• **Work required**:
Write out the stretch of lines below that begins at the line with "time was not.**" and ends at the line with "ahead of them.", including both, exactly as given and nothing more.

Task data START

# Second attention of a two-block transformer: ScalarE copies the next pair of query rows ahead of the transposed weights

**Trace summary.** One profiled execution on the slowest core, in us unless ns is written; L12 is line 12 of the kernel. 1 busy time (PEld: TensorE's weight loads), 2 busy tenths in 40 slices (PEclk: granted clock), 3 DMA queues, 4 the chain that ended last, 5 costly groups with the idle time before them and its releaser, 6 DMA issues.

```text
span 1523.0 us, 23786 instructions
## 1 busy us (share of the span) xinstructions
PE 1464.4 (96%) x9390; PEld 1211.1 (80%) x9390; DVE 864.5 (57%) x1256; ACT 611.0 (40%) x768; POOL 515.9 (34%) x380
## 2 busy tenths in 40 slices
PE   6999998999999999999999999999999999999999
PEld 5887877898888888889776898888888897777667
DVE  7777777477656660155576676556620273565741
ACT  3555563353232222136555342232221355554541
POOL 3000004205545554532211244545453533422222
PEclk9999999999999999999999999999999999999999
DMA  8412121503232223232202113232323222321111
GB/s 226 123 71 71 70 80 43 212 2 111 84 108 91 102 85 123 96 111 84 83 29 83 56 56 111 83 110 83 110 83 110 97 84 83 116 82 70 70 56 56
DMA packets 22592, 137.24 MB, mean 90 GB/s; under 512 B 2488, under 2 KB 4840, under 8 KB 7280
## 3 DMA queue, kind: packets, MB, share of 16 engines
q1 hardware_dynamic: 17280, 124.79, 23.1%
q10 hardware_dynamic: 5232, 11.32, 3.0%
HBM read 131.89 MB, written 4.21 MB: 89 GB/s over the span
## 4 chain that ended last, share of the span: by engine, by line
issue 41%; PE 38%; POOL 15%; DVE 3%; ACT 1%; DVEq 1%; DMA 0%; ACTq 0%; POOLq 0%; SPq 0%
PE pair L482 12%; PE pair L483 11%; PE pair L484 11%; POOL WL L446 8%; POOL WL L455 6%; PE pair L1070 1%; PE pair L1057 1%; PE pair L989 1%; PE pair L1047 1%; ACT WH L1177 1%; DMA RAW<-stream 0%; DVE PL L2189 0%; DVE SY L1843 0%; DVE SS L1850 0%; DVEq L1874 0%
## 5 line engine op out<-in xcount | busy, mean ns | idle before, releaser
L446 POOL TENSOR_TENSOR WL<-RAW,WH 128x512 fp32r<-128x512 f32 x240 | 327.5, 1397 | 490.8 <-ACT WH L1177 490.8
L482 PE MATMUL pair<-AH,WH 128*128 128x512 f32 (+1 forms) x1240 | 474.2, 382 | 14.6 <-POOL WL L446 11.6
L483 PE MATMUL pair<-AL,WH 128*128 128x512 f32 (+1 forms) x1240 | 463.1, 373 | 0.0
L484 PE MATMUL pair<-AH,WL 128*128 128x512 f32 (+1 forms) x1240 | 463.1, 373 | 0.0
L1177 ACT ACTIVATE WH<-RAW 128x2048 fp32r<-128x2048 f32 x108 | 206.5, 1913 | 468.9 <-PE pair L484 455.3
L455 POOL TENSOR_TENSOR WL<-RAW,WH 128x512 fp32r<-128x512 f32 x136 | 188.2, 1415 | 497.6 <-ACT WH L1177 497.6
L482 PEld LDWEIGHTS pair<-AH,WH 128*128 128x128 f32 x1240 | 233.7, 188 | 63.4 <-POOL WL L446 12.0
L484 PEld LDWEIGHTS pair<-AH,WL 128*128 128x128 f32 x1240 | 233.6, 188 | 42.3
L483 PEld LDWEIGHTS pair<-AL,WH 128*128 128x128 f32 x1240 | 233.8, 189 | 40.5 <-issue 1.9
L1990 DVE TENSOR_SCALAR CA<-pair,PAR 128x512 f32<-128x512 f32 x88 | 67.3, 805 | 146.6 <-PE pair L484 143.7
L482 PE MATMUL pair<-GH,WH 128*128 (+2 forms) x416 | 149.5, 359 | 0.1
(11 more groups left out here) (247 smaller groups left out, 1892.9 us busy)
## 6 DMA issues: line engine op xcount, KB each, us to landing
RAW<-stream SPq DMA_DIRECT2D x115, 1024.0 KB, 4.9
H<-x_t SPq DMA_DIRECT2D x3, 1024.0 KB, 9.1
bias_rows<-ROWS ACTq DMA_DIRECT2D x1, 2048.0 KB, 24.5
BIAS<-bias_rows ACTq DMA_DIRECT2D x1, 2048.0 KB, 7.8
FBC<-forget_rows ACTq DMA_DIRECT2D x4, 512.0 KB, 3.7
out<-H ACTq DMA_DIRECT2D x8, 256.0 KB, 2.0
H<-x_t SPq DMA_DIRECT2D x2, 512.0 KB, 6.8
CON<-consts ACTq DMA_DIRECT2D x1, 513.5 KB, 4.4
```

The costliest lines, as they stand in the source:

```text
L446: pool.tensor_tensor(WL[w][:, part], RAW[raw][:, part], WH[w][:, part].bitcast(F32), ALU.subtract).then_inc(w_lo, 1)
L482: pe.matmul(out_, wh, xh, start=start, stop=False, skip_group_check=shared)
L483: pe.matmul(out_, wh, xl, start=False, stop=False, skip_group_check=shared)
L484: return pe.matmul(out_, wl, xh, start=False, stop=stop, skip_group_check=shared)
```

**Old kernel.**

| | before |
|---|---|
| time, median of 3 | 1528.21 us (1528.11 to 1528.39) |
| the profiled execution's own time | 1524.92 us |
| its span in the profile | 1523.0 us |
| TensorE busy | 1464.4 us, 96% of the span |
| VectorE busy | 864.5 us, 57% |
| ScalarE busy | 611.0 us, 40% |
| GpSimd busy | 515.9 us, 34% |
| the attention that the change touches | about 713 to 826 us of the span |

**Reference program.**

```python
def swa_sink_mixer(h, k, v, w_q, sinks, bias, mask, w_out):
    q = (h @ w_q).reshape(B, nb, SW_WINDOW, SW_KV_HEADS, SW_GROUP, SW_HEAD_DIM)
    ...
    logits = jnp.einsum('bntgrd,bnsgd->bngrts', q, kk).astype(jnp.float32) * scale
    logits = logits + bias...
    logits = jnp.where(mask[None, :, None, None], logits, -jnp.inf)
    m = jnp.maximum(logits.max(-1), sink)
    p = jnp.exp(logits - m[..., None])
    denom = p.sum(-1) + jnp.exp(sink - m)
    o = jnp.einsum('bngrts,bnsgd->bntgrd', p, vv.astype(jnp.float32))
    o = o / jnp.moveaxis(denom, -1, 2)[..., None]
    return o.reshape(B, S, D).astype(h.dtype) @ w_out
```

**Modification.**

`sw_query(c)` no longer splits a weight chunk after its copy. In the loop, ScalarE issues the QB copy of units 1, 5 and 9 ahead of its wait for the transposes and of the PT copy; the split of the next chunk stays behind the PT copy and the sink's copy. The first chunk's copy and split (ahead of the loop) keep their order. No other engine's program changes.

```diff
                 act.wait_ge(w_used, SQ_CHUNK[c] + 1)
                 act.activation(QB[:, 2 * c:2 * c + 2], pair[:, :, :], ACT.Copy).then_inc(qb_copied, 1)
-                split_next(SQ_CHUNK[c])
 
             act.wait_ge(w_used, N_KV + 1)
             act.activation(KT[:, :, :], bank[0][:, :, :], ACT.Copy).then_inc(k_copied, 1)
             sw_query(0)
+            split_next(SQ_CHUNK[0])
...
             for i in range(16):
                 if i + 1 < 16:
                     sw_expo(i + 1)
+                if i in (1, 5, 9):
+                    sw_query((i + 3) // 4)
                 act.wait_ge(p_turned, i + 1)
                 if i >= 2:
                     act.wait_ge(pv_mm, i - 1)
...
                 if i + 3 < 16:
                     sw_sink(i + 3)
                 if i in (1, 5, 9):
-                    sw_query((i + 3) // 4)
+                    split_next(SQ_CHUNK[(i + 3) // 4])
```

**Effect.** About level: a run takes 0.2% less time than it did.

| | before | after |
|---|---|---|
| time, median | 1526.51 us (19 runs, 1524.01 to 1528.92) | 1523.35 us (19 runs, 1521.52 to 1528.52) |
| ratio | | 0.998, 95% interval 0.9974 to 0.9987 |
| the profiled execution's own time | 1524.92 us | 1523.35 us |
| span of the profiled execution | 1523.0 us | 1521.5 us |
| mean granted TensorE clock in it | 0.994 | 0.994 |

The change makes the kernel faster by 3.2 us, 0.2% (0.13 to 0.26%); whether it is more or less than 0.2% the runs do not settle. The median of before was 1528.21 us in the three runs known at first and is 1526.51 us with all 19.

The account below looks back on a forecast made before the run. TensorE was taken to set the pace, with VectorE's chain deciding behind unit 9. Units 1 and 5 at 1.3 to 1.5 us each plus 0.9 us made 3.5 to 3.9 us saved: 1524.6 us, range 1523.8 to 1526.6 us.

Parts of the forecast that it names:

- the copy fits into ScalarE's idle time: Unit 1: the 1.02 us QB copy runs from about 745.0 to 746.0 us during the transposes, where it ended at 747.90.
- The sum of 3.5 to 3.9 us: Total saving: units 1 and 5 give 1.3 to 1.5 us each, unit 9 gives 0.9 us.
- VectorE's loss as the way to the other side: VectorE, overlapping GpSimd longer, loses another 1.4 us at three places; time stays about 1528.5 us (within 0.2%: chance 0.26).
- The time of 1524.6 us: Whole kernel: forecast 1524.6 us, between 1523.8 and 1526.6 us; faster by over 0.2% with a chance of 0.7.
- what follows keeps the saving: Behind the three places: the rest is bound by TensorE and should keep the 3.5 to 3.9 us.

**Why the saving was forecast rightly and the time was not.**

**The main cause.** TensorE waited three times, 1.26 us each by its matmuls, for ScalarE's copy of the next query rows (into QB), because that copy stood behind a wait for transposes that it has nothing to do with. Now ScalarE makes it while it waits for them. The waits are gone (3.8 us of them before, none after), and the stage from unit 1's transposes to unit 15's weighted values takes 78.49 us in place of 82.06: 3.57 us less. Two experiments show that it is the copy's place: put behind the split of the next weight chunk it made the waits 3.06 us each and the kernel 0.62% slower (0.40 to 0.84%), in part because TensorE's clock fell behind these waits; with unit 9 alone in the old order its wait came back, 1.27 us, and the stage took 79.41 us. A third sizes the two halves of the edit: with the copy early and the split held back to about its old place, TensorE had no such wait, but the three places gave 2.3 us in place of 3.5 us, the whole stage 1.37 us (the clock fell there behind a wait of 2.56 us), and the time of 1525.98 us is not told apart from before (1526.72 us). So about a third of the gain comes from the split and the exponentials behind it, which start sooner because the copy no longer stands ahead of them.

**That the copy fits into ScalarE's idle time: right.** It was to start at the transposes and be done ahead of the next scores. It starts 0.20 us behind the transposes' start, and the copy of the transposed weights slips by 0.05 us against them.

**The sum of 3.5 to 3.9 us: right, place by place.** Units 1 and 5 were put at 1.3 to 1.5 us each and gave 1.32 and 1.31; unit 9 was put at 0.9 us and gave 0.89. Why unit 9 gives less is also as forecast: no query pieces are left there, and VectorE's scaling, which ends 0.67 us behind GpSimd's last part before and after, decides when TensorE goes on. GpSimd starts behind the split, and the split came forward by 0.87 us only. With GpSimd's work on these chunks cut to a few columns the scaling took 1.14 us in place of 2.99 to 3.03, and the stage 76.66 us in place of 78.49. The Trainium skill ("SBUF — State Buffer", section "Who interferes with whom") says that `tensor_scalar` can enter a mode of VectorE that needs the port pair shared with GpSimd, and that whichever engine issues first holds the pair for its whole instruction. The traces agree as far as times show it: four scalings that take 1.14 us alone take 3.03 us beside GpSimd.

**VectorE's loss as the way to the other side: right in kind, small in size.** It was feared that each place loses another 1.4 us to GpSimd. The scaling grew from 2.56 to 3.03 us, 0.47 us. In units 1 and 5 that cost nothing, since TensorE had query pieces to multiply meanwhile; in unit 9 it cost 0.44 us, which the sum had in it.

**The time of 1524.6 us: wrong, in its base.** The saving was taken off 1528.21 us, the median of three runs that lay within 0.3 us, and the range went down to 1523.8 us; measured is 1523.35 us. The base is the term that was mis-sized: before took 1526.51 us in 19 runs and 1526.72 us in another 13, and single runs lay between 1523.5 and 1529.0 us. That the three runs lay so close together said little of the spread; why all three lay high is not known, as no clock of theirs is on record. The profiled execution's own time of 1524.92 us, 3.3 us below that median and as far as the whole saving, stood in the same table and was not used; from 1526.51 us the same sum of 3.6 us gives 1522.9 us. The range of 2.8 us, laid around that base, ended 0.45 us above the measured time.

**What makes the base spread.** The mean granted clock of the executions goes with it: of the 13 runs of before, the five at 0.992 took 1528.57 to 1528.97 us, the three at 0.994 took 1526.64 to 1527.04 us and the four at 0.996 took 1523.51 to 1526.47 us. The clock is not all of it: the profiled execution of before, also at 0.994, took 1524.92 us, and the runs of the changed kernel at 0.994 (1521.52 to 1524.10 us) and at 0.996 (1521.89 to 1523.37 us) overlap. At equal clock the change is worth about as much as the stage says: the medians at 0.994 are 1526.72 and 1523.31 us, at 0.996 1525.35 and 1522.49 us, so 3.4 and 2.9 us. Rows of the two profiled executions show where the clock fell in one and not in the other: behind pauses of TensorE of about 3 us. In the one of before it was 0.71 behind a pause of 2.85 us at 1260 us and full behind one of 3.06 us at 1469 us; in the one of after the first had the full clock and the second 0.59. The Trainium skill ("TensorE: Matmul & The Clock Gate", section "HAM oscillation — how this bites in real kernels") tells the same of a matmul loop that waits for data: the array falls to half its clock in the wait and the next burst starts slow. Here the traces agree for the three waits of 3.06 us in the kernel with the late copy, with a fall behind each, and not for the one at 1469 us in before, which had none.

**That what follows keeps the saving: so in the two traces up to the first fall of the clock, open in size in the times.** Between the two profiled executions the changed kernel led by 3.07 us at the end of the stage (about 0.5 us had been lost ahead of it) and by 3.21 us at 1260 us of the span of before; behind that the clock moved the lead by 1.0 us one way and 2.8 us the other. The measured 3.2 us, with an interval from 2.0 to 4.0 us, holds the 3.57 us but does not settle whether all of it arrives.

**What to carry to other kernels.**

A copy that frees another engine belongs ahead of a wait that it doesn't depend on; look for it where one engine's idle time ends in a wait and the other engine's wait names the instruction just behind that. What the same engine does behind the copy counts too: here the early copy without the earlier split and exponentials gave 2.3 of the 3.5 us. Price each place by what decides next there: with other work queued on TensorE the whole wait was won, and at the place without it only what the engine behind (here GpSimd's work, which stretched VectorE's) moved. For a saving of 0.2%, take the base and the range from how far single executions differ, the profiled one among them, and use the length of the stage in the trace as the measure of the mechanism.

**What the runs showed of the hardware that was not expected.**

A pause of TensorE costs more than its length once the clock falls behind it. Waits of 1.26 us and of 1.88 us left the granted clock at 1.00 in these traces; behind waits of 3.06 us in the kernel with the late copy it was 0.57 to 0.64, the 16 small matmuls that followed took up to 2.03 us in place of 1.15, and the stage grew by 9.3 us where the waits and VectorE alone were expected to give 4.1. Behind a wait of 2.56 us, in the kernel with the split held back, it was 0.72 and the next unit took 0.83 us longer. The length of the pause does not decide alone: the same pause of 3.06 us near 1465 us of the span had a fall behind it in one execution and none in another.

Task data END

• **Result**:
**Why the saving was forecast rightly and the time was not.**

**The main cause.** TensorE waited three times, 1.26 us each by its matmuls, for ScalarE's copy of the next query rows (into QB), because that copy stood behind a wait for transposes that it has nothing to do with. Now ScalarE makes it while it waits for them. The waits are gone (3.8 us of them before, none after), and the stage from unit 1's transposes to unit 15's weighted values takes 78.49 us in place of 82.06: 3.57 us less. Two experiments show that it is the copy's place: put behind the split of the next weight chunk it made the waits 3.06 us each and the kernel 0.62% slower (0.40 to 0.84%), in part because TensorE's clock fell behind these waits; with unit 9 alone in the old order its wait came back, 1.27 us, and the stage took 79.41 us. A third sizes the two halves of the edit: with the copy early and the split held back to about its old place, TensorE had no such wait, but the three places gave 2.3 us in place of 3.5 us, the whole stage 1.37 us (the clock fell there behind a wait of 2.56 us), and the time of 1525.98 us is not told apart from before (1526.72 us). So about a third of the gain comes from the split and the exponentials behind it, which start sooner because the copy no longer stands ahead of them.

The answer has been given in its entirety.